[Task brief]:
Using the listing below, work out how many lines carry the word "ahead", and state nothing but that number.

[Source records]:
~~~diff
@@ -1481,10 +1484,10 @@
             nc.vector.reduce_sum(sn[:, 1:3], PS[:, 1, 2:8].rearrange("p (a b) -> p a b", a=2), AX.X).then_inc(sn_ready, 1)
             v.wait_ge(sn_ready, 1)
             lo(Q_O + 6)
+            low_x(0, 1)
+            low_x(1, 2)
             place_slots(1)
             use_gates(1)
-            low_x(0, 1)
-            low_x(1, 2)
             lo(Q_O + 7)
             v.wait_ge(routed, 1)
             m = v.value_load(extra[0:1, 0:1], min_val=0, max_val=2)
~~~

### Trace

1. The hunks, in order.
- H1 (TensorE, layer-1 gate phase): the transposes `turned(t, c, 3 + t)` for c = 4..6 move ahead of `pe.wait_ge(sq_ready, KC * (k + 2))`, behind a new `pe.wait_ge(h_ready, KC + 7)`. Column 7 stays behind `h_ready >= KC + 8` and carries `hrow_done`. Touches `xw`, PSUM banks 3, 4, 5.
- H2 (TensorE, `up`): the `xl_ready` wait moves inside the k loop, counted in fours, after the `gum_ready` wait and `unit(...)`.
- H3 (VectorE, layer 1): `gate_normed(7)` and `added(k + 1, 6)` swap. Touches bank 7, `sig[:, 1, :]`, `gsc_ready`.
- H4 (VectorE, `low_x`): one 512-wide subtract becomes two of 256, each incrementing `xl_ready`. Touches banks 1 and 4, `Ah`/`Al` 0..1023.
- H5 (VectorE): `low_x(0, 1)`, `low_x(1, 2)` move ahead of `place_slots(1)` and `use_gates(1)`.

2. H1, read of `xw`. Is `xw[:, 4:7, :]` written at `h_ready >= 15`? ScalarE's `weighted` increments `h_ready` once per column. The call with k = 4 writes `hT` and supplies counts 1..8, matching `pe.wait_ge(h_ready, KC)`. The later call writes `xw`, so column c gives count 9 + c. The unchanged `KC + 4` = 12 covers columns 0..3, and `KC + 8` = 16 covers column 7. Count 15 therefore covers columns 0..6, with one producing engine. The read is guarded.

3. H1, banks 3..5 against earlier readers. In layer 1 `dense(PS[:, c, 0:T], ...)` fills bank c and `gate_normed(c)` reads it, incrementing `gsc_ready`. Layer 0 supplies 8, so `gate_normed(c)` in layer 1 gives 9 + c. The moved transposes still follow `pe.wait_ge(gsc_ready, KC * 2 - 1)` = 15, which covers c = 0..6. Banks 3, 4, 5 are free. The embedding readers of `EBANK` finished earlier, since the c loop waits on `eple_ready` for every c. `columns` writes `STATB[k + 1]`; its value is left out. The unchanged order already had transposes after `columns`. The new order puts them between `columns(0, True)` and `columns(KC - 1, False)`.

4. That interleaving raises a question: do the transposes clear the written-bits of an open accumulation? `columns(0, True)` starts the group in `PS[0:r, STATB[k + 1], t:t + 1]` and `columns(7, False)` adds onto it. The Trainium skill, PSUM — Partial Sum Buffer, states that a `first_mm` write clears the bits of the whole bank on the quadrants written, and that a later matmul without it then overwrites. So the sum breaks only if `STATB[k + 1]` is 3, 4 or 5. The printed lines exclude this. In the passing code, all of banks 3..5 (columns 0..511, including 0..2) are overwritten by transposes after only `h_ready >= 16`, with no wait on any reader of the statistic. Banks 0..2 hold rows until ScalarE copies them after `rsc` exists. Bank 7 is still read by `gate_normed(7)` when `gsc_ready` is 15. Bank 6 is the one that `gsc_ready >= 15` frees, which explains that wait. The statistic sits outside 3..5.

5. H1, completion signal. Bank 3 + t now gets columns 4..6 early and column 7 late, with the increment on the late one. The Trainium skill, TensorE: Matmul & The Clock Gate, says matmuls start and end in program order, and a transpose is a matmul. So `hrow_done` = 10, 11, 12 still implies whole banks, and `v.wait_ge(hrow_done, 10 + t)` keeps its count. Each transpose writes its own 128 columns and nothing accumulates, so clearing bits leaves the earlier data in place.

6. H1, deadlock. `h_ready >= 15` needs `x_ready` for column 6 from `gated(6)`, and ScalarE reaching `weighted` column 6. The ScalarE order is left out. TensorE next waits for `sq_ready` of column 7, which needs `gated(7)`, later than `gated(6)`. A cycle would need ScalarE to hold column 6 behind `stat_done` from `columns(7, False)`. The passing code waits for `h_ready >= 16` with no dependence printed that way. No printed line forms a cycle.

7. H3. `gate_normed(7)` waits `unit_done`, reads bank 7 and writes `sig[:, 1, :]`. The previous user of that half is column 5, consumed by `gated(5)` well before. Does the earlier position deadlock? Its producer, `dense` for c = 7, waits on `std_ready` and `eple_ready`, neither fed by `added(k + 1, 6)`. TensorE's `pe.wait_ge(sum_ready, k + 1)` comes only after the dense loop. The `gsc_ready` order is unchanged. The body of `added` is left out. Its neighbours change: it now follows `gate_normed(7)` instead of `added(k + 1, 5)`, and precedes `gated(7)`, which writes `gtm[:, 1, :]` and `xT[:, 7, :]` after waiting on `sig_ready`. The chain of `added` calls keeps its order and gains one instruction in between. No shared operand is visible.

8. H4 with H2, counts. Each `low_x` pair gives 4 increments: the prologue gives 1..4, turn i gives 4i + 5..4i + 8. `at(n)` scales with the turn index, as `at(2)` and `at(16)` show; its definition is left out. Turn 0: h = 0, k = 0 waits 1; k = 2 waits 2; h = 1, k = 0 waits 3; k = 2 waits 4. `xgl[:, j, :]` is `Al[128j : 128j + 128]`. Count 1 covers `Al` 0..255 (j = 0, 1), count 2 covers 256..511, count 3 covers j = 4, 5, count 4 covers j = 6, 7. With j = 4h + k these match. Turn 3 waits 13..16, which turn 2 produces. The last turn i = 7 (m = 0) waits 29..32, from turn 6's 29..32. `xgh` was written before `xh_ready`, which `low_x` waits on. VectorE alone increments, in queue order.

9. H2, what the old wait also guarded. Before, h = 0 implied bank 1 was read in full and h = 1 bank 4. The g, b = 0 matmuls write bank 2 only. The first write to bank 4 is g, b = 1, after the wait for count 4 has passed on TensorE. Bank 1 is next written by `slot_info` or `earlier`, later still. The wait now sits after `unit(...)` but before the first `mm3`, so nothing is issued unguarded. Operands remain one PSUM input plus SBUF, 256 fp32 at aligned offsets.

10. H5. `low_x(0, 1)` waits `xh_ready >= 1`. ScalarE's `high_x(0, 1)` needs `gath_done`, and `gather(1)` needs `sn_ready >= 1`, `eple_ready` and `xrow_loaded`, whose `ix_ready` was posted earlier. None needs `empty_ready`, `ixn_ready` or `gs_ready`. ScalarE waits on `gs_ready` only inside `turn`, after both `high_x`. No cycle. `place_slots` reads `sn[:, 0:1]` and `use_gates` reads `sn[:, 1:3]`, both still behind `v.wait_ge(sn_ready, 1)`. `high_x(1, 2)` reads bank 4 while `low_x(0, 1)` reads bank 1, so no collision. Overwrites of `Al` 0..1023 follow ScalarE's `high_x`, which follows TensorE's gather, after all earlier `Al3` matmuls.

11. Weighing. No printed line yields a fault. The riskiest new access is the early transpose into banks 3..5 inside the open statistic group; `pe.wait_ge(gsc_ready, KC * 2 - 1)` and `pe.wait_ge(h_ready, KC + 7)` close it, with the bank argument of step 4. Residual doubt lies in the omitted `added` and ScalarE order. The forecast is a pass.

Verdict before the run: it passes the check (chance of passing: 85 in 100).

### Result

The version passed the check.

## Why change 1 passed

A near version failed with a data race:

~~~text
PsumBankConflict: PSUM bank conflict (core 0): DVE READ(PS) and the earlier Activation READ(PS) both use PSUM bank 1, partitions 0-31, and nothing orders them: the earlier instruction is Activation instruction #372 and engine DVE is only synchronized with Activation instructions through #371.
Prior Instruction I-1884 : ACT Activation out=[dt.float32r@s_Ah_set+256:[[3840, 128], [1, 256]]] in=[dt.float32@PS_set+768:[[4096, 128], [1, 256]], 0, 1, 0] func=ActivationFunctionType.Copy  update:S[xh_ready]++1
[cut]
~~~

[Result]:
2